* **Work to be completed**:
When a line in the entries contains the word "LDWEIGHTS", copy that line in full.

==== Supplied records ====

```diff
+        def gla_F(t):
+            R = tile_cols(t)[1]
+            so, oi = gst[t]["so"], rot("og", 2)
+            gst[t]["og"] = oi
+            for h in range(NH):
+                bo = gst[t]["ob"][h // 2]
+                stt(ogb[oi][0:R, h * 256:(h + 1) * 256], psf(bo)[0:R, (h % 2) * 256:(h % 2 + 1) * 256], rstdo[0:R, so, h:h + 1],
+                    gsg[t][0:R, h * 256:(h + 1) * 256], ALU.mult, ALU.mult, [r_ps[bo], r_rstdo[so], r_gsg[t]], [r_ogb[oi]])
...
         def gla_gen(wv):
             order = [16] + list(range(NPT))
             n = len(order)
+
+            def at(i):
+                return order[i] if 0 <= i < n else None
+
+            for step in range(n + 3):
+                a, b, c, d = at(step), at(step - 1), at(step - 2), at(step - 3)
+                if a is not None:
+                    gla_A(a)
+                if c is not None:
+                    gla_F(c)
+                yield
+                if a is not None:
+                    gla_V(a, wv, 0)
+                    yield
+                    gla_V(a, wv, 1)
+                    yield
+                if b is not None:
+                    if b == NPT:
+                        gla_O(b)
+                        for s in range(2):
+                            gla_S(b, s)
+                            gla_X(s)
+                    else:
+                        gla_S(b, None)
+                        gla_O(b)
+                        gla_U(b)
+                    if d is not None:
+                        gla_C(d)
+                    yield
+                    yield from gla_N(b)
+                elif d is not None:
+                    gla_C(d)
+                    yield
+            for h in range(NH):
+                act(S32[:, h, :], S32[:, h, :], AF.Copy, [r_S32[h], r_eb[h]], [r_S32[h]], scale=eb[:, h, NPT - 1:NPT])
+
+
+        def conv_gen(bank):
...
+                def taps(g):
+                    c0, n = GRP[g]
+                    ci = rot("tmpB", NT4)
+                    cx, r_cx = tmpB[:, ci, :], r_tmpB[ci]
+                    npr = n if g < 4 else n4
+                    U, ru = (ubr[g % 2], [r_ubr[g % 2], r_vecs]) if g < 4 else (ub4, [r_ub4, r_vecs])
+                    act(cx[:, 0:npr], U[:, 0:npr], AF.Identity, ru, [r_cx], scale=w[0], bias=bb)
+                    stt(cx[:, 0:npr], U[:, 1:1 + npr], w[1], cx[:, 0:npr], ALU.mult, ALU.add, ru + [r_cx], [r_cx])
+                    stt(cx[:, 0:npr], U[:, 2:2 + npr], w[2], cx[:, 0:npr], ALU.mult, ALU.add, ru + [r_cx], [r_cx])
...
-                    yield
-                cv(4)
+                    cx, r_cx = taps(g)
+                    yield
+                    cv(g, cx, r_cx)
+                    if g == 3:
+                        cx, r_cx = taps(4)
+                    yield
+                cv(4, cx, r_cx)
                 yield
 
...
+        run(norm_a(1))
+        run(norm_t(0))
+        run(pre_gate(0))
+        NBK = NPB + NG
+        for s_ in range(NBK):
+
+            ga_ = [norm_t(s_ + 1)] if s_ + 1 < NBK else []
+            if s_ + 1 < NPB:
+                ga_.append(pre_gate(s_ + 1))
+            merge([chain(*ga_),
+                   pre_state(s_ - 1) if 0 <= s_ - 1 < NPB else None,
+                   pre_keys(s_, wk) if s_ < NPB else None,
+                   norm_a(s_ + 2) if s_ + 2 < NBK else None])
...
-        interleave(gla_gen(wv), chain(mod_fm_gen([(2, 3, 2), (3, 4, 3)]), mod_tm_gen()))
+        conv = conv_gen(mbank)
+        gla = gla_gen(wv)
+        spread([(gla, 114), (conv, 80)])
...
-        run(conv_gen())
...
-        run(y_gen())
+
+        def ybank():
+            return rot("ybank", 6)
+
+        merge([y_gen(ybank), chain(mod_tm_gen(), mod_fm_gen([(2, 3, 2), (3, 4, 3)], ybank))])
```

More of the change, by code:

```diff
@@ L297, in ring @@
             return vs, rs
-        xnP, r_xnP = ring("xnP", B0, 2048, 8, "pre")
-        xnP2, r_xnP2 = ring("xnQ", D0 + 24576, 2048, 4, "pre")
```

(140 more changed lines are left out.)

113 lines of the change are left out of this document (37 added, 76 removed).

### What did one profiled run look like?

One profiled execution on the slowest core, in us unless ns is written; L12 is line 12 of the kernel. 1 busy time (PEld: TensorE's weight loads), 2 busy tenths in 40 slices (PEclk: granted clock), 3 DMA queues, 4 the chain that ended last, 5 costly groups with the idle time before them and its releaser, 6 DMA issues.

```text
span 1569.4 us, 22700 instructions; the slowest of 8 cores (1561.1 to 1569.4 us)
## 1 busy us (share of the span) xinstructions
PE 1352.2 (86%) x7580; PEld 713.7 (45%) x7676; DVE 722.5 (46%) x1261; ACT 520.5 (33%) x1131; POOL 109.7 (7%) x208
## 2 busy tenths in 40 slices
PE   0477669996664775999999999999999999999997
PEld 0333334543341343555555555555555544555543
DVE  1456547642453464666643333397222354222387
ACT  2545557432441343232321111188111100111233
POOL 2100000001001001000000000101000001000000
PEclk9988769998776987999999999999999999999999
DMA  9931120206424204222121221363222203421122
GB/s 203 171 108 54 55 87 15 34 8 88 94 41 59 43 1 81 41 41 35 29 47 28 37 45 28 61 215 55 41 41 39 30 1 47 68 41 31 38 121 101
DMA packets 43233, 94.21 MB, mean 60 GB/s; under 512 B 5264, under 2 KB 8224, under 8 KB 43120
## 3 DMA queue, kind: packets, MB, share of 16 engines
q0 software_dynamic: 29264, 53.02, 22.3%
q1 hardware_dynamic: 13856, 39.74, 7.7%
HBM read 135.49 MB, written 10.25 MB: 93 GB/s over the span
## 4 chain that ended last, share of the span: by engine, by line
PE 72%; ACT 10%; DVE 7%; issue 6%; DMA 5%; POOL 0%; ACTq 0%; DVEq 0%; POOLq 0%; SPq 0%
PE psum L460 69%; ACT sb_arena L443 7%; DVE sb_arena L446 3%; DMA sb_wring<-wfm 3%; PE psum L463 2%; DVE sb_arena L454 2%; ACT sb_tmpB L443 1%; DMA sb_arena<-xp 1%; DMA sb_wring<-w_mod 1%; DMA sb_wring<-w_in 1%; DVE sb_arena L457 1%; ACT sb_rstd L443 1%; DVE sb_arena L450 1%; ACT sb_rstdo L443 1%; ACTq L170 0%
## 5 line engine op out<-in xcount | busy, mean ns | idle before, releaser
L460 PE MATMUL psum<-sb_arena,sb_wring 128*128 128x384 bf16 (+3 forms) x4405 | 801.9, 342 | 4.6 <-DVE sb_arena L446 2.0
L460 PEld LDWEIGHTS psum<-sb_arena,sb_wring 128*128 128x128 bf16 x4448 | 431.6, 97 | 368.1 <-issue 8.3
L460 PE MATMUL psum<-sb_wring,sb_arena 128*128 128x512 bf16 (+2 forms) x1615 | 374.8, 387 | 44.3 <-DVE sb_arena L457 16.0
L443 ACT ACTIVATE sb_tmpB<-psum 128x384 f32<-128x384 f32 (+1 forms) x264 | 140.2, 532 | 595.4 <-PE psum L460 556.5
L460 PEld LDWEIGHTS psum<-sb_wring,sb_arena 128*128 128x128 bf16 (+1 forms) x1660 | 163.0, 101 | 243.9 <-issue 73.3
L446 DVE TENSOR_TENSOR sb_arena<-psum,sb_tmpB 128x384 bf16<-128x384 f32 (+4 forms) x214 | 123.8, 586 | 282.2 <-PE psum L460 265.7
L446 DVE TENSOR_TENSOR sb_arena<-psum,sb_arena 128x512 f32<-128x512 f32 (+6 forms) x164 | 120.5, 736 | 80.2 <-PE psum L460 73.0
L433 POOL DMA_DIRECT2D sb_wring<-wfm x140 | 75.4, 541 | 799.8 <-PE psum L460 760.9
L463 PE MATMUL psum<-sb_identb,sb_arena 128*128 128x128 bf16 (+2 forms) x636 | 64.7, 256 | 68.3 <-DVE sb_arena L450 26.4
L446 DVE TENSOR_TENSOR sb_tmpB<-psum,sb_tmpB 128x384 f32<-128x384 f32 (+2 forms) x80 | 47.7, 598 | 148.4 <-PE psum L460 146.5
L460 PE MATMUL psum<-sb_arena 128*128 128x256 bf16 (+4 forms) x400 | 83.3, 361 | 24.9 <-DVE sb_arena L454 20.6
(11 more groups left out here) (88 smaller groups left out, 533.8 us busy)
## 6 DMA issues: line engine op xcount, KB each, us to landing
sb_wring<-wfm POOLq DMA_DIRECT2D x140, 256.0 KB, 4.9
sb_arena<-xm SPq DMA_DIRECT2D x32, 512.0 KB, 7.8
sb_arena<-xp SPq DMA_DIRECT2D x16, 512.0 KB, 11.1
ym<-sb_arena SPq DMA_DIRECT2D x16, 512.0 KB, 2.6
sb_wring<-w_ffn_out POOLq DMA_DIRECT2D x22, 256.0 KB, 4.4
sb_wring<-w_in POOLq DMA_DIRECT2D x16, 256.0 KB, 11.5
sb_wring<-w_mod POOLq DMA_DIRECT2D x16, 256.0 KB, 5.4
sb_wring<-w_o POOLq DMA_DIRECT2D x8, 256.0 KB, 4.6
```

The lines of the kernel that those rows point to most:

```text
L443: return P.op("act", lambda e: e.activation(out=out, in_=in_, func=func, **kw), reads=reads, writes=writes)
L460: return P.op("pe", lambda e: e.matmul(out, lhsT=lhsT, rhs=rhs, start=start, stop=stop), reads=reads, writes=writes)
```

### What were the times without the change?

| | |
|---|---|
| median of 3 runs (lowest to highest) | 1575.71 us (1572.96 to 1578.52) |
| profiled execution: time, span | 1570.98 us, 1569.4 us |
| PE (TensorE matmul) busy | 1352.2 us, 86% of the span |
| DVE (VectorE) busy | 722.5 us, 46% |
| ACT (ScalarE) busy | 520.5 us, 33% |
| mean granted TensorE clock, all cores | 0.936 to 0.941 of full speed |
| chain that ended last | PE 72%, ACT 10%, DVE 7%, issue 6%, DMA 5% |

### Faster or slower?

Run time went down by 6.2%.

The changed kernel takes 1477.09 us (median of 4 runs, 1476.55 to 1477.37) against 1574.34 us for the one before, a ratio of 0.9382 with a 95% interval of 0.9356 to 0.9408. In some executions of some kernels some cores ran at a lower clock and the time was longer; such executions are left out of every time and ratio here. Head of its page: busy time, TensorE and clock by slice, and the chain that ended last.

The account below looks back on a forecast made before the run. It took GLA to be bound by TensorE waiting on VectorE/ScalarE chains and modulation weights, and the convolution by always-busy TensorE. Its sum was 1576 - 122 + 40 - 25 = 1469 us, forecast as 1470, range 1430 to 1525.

====

* **Exercise output**:
L460 PEld LDWEIGHTS psum<-sb_arena,sb_wring 128*128 128x128 bf16 x4448 | 431.6, 97 | 368.1 <-issue 8.3
L460 PEld LDWEIGHTS psum<-sb_wring,sb_arena 128*128 128x128 bf16 (+1 forms) x1660 | 163.0, 101 | 243.9 <-issue 73.3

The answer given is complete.